───── TASK INPUT ─────
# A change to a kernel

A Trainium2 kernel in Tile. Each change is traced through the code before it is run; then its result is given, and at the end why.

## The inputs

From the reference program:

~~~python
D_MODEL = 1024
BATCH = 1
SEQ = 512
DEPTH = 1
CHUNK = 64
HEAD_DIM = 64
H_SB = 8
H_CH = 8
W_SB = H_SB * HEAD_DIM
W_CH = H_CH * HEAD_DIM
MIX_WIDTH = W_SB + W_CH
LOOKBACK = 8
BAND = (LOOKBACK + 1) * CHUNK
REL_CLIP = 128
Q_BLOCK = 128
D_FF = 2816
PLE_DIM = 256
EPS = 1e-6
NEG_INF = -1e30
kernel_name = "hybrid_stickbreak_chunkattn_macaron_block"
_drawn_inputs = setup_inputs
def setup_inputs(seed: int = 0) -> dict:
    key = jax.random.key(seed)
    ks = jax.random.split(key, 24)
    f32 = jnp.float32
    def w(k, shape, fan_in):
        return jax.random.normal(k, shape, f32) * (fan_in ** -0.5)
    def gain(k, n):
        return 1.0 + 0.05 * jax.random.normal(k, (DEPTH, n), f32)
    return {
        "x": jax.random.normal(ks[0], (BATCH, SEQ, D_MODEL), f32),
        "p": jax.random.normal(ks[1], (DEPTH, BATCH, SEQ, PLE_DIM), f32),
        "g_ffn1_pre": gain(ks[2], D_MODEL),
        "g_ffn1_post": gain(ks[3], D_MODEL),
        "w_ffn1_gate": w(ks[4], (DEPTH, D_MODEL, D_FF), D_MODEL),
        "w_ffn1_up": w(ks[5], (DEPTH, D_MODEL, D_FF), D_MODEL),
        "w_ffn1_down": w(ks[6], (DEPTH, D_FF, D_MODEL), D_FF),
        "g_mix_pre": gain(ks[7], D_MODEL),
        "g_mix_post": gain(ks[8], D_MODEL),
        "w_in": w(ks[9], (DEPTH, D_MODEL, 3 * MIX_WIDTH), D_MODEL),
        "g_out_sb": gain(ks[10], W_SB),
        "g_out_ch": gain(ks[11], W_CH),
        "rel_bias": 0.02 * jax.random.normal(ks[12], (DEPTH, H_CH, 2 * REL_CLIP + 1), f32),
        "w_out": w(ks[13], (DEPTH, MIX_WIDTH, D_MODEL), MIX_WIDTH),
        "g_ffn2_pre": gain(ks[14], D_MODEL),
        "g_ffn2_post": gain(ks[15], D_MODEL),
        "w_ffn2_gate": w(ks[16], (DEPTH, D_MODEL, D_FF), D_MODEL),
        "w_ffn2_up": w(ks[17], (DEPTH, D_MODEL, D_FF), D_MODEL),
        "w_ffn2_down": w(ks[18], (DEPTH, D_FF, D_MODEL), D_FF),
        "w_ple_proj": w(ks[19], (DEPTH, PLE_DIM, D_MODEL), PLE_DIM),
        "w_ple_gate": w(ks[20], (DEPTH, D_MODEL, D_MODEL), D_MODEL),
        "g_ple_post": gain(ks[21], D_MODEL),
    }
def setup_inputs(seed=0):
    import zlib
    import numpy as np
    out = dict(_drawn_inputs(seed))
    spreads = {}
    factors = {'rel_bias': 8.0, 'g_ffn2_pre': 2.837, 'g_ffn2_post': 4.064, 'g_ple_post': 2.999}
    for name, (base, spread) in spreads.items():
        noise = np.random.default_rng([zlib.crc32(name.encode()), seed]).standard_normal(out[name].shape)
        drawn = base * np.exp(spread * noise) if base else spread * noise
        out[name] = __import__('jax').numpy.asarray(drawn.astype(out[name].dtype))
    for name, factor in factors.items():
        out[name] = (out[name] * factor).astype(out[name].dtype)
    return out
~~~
─────
§ **WORK ITEM**
Could every entry be given again exactly, with no line skipped?

§ **OUTPUT BELOW**
# A change to a kernel

A Trainium2 kernel in Tile. Each change is traced through the code before it is run; then its result is given, and at the end why.

## The inputs

From the reference program:

~~~python
D_MODEL = 1024
BATCH = 1
SEQ = 512
DEPTH = 1
CHUNK = 64
HEAD_DIM = 64
H_SB = 8
H_CH = 8
W_SB = H_SB * HEAD_DIM
W_CH = H_CH * HEAD_DIM
MIX_WIDTH = W_SB + W_CH
LOOKBACK = 8
BAND = (LOOKBACK + 1) * CHUNK
REL_CLIP = 128
Q_BLOCK = 128
D_FF = 2816
PLE_DIM = 256
EPS = 1e-6
NEG_INF = -1e30
kernel_name = "hybrid_stickbreak_chunkattn_macaron_block"
_drawn_inputs = setup_inputs
def setup_inputs(seed: int = 0) -> dict:
    key = jax.random.key(seed)
    ks = jax.random.split(key, 24)
    f32 = jnp.float32
    def w(k, shape, fan_in):
        return jax.random.normal(k, shape, f32) * (fan_in ** -0.5)
    def gain(k, n):
        return 1.0 + 0.05 * jax.random.normal(k, (DEPTH, n), f32)
    return {
        "x": jax.random.normal(ks[0], (BATCH, SEQ, D_MODEL), f32),
        "p": jax.random.normal(ks[1], (DEPTH, BATCH, SEQ, PLE_DIM), f32),
        "g_ffn1_pre": gain(ks[2], D_MODEL),
        "g_ffn1_post": gain(ks[3], D_MODEL),
        "w_ffn1_gate": w(ks[4], (DEPTH, D_MODEL, D_FF), D_MODEL),
        "w_ffn1_up": w(ks[5], (DEPTH, D_MODEL, D_FF), D_MODEL),
        "w_ffn1_down": w(ks[6], (DEPTH, D_FF, D_MODEL), D_FF),
        "g_mix_pre": gain(ks[7], D_MODEL),
        "g_mix_post": gain(ks[8], D_MODEL),
        "w_in": w(ks[9], (DEPTH, D_MODEL, 3 * MIX_WIDTH), D_MODEL),
        "g_out_sb": gain(ks[10], W_SB),
        "g_out_ch": gain(ks[11], W_CH),
        "rel_bias": 0.02 * jax.random.normal(ks[12], (DEPTH, H_CH, 2 * REL_CLIP + 1), f32),
        "w_out": w(ks[13], (DEPTH, MIX_WIDTH, D_MODEL), MIX_WIDTH),
        "g_ffn2_pre": gain(ks[14], D_MODEL),
        "g_ffn2_post": gain(ks[15], D_MODEL),
        "w_ffn2_gate": w(ks[16], (DEPTH, D_MODEL, D_FF), D_MODEL),
        "w_ffn2_up": w(ks[17], (DEPTH, D_MODEL, D_FF), D_MODEL),
        "w_ffn2_down": w(ks[18], (DEPTH, D_FF, D_MODEL), D_FF),
        "w_ple_proj": w(ks[19], (DEPTH, PLE_DIM, D_MODEL), PLE_DIM),
        "w_ple_gate": w(ks[20], (DEPTH, D_MODEL, D_MODEL), D_MODEL),
        "g_ple_post": gain(ks[21], D_MODEL),
    }
def setup_inputs(seed=0):
    import zlib
    import numpy as np
    out = dict(_drawn_inputs(seed))
    spreads = {}
    factors = {'rel_bias': 8.0, 'g_ffn2_pre': 2.837, 'g_ffn2_post': 4.064, 'g_ple_post': 2.999}
    for name, (base, spread) in spreads.items():
        noise = np.random.default_rng([zlib.crc32(name.encode()), seed]).standard_normal(out[name].shape)
        drawn = base * np.exp(spread * noise) if base else spread * noise
        out[name] = __import__('jax').numpy.asarray(drawn.astype(out[name].dtype))
    for name, factor in factors.items():
        out[name] = (out[name] * factor).astype(out[name].dtype)
    return out
~~~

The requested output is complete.